Repeat precisely the span of lines below that opens with the line containing "orders the in-place" and closes with the line containing "9. Transposes. j", both included.

══ Records shown

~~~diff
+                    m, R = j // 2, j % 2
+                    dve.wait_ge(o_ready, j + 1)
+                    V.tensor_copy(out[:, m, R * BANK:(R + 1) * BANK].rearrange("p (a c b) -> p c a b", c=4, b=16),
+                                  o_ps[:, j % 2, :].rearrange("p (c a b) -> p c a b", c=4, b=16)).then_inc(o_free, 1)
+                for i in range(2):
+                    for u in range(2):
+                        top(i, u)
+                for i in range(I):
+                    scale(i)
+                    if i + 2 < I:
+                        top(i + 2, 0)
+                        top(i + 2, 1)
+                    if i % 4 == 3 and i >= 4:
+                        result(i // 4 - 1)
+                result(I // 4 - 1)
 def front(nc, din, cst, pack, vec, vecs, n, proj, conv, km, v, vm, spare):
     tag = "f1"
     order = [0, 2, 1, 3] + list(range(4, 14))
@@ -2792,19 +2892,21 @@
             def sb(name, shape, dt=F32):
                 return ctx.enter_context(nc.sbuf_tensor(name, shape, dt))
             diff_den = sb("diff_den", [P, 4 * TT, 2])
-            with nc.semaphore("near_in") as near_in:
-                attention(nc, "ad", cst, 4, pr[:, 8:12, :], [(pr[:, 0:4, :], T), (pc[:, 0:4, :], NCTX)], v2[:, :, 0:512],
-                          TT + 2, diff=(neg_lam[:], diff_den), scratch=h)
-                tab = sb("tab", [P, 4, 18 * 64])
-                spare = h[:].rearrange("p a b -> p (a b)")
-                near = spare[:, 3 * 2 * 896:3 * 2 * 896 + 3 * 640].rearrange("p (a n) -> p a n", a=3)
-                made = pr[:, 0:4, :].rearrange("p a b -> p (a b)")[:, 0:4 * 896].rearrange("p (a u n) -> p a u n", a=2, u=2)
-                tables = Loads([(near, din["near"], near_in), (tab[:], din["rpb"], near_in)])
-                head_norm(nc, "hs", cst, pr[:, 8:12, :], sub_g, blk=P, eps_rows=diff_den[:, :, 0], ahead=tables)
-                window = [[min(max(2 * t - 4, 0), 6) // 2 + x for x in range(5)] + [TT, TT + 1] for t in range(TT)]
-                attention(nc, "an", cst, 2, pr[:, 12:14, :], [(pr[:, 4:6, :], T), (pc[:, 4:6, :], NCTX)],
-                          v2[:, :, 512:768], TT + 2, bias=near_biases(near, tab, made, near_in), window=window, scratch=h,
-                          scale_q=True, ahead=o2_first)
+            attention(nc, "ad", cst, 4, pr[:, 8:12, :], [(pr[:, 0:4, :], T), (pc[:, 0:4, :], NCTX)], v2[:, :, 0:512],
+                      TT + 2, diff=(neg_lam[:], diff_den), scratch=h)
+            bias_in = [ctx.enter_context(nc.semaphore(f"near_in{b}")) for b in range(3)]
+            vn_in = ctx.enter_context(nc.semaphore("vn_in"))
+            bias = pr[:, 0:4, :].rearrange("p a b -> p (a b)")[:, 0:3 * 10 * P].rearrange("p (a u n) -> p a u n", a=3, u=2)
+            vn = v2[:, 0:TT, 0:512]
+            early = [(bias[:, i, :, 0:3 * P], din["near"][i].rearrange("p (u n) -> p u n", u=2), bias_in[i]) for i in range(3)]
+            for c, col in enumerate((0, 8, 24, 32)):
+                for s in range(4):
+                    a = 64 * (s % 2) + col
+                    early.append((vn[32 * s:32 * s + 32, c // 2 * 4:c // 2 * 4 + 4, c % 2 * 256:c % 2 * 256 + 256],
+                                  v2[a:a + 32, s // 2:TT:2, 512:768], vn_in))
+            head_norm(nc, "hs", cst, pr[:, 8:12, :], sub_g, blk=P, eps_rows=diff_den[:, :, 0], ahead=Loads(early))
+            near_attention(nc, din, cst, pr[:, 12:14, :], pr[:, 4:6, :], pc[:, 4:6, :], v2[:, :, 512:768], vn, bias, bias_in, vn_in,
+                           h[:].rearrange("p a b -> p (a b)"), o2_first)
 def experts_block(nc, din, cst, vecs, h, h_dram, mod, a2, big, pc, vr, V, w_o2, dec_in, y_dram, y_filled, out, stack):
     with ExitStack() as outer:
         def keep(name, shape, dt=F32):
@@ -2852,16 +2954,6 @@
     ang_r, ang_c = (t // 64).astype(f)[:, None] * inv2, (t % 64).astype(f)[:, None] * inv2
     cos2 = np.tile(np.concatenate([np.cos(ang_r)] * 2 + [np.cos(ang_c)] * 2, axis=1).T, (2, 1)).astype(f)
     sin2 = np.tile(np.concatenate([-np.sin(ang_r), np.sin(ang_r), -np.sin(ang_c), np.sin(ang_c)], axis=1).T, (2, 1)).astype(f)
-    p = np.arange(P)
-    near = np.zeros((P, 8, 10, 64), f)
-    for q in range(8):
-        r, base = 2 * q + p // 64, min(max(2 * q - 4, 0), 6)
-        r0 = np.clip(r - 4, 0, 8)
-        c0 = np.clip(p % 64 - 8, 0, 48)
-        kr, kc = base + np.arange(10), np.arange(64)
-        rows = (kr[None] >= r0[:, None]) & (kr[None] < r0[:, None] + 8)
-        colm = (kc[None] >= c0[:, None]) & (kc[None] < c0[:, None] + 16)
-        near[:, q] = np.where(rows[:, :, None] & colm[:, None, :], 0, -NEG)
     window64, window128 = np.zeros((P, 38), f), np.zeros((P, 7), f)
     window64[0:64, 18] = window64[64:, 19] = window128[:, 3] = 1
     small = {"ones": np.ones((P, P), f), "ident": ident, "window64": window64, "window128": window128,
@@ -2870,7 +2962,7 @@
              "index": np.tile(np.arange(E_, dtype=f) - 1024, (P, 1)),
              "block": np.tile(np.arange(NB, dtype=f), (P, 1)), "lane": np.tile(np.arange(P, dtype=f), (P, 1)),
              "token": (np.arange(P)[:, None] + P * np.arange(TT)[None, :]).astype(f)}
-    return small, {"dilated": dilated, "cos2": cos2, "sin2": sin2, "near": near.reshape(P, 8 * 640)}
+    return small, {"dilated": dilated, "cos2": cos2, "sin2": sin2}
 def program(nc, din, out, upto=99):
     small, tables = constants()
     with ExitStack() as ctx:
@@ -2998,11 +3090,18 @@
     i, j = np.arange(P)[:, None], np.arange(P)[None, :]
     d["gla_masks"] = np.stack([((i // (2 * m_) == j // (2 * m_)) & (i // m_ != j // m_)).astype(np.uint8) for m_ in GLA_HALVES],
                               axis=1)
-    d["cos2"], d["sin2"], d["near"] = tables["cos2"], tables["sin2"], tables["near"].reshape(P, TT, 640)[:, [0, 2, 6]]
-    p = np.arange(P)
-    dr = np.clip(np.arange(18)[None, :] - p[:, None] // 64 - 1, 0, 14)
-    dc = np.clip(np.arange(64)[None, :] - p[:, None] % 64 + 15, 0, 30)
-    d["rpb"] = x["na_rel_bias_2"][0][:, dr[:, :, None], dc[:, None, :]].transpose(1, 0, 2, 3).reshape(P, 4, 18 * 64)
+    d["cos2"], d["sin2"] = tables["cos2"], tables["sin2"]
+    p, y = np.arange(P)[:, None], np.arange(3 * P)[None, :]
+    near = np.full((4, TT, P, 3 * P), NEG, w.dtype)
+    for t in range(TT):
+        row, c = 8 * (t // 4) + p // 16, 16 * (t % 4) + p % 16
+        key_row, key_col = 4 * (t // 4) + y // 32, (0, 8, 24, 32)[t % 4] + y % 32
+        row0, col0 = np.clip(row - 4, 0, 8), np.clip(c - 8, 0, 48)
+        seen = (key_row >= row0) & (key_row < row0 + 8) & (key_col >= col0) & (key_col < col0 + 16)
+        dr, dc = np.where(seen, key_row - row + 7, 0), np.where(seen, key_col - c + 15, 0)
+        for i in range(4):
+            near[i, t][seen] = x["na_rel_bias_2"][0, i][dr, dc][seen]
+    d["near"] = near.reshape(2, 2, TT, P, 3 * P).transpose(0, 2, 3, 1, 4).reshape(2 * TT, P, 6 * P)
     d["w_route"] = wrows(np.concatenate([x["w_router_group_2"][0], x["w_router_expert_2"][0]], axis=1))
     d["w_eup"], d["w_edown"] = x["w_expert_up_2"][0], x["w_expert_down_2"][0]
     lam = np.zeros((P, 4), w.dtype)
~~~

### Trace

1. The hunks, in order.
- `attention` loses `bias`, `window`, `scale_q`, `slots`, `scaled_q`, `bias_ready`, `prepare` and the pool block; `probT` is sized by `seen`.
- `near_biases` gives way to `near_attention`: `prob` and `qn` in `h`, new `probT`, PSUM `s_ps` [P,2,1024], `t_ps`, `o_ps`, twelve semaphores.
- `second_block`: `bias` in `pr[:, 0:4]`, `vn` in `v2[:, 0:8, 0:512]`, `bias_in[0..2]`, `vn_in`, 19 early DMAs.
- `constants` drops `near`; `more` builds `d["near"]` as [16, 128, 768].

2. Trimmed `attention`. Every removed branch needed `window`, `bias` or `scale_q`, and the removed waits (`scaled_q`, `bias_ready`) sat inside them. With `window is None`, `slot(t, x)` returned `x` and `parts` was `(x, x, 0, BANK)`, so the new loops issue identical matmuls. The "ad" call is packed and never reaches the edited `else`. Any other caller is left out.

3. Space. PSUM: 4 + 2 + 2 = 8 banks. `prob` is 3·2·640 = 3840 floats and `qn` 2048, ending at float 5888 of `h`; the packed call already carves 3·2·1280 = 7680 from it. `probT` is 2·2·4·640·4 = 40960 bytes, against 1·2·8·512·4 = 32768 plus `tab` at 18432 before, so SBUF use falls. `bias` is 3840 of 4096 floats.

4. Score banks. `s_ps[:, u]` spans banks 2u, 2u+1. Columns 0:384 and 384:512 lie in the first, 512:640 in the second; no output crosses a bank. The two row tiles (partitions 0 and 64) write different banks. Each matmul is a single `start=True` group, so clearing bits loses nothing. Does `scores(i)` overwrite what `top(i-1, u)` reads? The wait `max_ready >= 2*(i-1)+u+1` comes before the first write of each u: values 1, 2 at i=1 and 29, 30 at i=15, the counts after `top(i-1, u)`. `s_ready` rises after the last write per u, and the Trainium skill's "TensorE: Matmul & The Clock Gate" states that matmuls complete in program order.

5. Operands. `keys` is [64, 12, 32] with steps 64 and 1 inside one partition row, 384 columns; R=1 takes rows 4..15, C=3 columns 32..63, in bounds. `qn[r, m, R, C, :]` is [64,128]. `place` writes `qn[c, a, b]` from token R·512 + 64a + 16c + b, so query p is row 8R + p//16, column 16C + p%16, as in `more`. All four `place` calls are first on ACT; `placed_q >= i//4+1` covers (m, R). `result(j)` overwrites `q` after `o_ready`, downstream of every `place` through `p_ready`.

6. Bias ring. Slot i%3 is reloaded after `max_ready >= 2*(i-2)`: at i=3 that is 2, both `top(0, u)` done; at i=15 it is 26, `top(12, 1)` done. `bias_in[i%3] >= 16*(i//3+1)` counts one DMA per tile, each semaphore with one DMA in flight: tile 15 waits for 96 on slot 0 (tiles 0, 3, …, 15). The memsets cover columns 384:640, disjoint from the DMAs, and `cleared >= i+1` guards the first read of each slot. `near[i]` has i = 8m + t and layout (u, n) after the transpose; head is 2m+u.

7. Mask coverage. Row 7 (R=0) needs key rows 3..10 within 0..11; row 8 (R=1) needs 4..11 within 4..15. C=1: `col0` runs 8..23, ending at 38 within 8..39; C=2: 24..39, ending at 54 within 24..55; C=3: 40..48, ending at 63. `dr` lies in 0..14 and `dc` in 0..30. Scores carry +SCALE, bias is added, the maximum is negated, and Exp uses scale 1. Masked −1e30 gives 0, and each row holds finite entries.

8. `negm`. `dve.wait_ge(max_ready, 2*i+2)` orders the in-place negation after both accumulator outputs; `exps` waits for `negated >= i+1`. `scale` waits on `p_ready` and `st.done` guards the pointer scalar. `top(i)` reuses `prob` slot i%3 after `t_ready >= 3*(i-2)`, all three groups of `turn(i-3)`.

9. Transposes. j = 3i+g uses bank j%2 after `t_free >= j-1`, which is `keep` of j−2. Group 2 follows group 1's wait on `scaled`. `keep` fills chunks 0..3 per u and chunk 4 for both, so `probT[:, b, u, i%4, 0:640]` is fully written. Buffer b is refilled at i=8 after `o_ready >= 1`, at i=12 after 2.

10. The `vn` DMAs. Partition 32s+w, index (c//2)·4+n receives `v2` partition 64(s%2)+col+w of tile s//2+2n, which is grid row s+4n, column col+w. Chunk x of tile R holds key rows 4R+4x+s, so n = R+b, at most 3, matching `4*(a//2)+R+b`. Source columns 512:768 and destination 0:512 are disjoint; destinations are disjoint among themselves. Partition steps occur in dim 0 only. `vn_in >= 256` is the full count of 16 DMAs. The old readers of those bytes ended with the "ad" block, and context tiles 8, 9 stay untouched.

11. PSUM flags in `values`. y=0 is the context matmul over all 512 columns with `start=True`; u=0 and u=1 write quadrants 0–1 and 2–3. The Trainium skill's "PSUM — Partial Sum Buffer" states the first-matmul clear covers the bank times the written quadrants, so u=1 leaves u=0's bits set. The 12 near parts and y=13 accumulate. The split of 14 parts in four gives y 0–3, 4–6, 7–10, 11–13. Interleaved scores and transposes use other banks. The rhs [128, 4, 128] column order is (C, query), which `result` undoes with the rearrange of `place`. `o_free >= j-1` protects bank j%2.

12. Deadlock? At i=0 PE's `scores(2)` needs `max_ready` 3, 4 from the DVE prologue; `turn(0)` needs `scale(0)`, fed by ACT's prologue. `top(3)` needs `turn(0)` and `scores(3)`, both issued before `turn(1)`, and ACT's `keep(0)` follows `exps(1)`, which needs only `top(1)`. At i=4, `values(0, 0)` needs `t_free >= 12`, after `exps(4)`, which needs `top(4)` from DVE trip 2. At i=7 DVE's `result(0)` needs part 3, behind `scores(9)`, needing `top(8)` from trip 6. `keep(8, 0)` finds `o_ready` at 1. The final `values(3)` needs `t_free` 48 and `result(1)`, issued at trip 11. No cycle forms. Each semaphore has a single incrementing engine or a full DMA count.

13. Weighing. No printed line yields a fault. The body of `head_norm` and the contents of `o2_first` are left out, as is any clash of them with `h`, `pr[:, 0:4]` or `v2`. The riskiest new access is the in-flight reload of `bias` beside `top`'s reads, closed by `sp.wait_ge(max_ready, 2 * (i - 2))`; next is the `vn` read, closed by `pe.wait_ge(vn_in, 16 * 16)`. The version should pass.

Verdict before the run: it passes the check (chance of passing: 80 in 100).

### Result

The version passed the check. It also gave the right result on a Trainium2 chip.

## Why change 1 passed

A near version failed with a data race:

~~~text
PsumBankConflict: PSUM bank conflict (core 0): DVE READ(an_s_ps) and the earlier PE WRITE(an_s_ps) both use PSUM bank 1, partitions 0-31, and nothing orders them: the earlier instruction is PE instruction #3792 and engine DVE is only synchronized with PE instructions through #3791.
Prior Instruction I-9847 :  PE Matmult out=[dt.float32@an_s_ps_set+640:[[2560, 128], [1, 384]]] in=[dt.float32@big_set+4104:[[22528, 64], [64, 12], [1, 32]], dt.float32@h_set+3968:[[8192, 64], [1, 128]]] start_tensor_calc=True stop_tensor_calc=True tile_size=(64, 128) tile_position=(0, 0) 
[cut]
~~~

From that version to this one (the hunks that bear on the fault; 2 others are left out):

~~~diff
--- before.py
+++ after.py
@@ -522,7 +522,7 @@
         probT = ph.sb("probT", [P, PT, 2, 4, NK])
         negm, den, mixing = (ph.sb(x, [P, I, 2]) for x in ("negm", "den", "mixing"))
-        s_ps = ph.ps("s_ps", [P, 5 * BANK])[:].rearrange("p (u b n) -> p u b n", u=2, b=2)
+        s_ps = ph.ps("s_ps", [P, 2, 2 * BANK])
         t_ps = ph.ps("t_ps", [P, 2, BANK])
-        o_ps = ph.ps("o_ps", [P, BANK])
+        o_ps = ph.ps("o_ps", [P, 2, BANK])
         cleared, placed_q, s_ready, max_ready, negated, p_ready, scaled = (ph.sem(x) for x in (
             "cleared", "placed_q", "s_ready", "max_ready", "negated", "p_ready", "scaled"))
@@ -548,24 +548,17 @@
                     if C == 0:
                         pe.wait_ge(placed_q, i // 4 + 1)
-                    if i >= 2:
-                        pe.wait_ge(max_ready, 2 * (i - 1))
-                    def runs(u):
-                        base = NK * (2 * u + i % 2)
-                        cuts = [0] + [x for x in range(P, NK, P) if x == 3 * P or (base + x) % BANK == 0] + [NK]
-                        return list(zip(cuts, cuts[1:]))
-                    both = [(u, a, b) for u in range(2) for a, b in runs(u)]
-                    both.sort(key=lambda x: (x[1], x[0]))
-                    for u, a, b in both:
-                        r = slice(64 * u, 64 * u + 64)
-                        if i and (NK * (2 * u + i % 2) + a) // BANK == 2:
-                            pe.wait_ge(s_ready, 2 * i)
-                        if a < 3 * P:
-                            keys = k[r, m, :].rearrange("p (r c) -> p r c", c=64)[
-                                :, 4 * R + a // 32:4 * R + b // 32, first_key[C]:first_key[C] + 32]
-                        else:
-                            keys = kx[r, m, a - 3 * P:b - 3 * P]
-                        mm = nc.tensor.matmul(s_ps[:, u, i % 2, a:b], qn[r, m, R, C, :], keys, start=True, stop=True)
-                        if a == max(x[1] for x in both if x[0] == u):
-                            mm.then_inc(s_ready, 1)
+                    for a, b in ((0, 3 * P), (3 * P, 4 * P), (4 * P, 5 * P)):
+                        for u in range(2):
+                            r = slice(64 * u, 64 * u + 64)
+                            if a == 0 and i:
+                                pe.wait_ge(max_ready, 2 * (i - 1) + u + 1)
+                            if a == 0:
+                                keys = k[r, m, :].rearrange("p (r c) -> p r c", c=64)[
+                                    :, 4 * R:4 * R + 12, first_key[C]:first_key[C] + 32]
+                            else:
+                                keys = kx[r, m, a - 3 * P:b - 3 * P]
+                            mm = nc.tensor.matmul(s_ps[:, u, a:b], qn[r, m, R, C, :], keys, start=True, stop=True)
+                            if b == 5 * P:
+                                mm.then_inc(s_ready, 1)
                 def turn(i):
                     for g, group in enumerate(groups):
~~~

════

### Solution to this exercise
8. `negm`. `dve.wait_ge(max_ready, 2*i+2)` orders the in-place negation after both accumulator outputs; `exps` waits for `negated >= i+1`. `scale` waits on `p_ready` and `st.done` guards the pointer scalar. `top(i)` reuses `prob` slot i%3 after `t_ready >= 3*(i-2)`, all three groups of `turn(i-3)`.

9. Transposes. j = 3i+g uses bank j%2 after `t_free >= j-1`, which is `keep` of j−2. Group 2 follows group 1's wait on `scaled`. `keep` fills chunks 0..3 per u and chunk 4 for both, so `probT[:, b, u, i%4, 0:640]` is fully written. Buffer b is refilled at i=8 after `o_ready >= 1`, at i=12 after 2.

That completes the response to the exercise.